[Records from a dataset]
================

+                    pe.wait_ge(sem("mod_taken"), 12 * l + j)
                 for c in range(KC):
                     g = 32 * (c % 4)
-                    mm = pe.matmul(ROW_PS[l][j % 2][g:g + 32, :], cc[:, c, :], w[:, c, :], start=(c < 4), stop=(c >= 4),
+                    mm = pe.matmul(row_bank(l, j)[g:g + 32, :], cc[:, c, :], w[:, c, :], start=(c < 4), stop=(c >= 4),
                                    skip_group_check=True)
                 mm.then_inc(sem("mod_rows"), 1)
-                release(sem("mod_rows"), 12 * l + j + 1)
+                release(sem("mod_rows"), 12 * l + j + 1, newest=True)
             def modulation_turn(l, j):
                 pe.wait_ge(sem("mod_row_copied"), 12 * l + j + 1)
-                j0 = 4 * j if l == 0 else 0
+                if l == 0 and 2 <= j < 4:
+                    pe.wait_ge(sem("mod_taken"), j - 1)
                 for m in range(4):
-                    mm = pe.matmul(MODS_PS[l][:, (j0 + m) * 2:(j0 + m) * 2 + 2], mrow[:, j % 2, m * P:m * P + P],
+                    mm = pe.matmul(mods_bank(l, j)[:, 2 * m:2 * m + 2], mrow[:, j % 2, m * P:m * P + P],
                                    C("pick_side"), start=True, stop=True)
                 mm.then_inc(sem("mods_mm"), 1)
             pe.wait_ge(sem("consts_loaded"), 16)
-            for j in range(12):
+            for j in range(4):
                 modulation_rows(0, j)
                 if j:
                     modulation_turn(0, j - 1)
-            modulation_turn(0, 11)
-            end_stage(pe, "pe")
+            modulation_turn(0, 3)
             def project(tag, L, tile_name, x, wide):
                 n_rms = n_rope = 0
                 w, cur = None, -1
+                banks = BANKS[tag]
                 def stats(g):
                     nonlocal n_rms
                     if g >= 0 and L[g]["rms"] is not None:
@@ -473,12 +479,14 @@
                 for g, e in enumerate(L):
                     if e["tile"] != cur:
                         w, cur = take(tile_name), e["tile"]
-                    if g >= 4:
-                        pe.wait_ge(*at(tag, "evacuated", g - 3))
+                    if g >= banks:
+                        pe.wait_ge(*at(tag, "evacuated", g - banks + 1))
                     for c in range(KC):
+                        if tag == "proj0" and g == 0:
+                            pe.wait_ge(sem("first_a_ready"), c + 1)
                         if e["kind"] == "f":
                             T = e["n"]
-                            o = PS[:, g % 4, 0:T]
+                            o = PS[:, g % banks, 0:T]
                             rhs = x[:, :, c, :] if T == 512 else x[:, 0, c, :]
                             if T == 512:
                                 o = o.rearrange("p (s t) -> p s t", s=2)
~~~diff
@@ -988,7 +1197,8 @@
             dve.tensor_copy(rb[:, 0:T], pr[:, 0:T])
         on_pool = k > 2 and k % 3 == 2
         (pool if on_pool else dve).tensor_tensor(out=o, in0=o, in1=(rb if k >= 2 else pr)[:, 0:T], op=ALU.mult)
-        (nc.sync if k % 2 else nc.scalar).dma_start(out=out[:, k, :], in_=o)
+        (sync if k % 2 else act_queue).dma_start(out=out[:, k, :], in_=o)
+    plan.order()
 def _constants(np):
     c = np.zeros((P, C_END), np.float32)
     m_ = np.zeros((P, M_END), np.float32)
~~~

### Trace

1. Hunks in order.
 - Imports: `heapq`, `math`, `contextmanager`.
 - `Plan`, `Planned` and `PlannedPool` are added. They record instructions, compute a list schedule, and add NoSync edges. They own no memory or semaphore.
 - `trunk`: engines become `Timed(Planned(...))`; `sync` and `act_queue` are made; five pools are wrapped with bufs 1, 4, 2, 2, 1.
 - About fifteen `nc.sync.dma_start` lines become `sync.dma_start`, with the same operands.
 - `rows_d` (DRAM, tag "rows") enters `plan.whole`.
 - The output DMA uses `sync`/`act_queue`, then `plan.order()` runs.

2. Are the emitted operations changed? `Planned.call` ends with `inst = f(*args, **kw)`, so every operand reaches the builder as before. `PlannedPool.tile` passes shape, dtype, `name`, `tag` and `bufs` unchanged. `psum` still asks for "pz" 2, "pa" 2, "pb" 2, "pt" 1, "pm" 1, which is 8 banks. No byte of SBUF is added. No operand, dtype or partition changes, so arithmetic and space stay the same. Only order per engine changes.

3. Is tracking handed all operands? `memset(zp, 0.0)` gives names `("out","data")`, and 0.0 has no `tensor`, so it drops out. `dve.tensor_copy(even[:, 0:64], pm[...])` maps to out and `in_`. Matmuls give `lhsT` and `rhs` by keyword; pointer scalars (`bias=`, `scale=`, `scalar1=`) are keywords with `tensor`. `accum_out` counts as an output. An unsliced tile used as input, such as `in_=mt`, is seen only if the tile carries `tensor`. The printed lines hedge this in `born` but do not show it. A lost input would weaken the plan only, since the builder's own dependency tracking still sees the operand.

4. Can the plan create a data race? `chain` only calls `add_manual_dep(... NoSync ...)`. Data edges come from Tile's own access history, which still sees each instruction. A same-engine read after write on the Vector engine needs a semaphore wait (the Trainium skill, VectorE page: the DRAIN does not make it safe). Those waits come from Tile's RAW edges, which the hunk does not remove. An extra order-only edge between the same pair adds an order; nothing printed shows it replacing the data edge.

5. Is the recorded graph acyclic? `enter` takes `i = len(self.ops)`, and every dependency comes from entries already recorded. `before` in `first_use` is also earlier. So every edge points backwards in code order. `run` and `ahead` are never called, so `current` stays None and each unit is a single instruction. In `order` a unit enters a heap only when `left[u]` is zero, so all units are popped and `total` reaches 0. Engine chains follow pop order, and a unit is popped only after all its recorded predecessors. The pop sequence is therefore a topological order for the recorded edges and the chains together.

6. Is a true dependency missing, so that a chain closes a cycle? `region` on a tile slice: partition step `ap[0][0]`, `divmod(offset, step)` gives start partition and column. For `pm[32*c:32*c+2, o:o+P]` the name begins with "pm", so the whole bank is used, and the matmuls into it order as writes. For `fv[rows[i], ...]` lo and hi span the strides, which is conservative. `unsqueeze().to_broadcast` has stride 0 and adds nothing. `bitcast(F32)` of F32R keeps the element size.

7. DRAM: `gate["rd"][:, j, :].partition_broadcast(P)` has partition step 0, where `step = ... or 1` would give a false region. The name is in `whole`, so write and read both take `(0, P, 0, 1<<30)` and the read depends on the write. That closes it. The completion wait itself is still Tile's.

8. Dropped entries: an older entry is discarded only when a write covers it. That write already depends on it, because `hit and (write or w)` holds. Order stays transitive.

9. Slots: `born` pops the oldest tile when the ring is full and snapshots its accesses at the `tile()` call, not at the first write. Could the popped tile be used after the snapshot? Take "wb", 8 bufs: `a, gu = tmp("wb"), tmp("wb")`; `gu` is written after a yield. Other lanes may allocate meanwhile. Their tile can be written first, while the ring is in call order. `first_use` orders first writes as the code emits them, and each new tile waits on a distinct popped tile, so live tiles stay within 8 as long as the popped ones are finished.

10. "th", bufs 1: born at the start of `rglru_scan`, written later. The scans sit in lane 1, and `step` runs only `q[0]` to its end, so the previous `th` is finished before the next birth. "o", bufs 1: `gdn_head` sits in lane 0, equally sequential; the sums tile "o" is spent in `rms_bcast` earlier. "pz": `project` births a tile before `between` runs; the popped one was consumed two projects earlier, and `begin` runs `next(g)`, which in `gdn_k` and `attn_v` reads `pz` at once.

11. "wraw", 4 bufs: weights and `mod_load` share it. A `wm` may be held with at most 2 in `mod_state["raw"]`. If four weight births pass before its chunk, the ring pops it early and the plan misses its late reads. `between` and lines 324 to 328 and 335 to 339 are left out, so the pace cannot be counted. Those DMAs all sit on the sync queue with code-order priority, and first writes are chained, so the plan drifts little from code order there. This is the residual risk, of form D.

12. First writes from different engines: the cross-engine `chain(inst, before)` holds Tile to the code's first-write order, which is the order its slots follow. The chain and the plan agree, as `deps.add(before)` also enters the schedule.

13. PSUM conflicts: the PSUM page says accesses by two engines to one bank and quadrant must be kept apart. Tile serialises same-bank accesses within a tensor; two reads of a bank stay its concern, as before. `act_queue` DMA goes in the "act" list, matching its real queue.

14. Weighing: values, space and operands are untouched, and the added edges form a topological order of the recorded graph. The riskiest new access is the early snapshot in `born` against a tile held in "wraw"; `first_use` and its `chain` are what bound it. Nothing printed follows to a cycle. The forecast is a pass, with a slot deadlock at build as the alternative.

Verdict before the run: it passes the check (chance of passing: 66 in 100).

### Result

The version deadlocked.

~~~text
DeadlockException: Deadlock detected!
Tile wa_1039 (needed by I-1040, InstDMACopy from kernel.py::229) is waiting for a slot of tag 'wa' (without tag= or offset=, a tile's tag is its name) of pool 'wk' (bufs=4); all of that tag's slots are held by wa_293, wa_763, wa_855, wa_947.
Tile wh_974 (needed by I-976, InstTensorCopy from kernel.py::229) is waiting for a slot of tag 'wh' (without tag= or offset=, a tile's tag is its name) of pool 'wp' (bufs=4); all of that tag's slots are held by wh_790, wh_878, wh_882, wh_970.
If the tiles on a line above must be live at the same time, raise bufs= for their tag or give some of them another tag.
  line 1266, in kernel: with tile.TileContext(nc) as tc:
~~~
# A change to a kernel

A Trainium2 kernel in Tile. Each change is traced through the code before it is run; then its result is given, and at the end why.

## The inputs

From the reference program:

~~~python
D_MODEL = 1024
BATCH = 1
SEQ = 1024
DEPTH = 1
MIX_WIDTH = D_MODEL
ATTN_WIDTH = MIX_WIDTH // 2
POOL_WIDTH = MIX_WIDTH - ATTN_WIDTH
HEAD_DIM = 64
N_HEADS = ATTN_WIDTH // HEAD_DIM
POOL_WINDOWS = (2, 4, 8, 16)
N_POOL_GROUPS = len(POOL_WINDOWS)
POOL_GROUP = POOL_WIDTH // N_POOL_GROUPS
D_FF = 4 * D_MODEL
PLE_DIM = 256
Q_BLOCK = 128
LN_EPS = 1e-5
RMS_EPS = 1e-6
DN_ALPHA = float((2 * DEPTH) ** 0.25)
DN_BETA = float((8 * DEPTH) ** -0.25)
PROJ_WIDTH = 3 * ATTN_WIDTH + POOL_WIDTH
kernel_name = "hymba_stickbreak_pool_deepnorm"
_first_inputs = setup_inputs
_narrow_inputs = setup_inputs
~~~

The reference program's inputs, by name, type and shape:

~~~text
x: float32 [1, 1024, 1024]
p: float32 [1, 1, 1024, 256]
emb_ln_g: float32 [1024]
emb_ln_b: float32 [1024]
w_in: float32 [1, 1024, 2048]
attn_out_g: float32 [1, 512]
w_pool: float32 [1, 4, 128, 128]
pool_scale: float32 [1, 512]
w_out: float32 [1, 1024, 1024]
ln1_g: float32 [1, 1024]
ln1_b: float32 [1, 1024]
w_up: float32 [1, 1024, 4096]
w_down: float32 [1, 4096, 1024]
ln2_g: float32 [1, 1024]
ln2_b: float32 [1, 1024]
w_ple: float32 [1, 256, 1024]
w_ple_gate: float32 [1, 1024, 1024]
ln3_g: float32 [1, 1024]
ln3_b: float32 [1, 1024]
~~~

================

What the task asks:
Above are the entries; copy out every line among them that contains the word "PlannedPool".

Task result:
 - `Plan`, `Planned` and `PlannedPool` are added. They record instructions, compute a list schedule, and add NoSync edges. They own no memory or semaphore.
2. Are the emitted operations changed? `Planned.call` ends with `inst = f(*args, **kw)`, so every operand reaches the builder as before. `PlannedPool.tile` passes shape, dtype, `name`, `tag` and `bufs` unchanged. `psum` still asks for "pz" 2, "pa" 2, "pb" 2, "pt" 1, "pm" 1, which is 8 banks. No byte of SBUF is added. No operand, dtype or partition changes, so arithmetic and space stay the same. Only order per engine changes.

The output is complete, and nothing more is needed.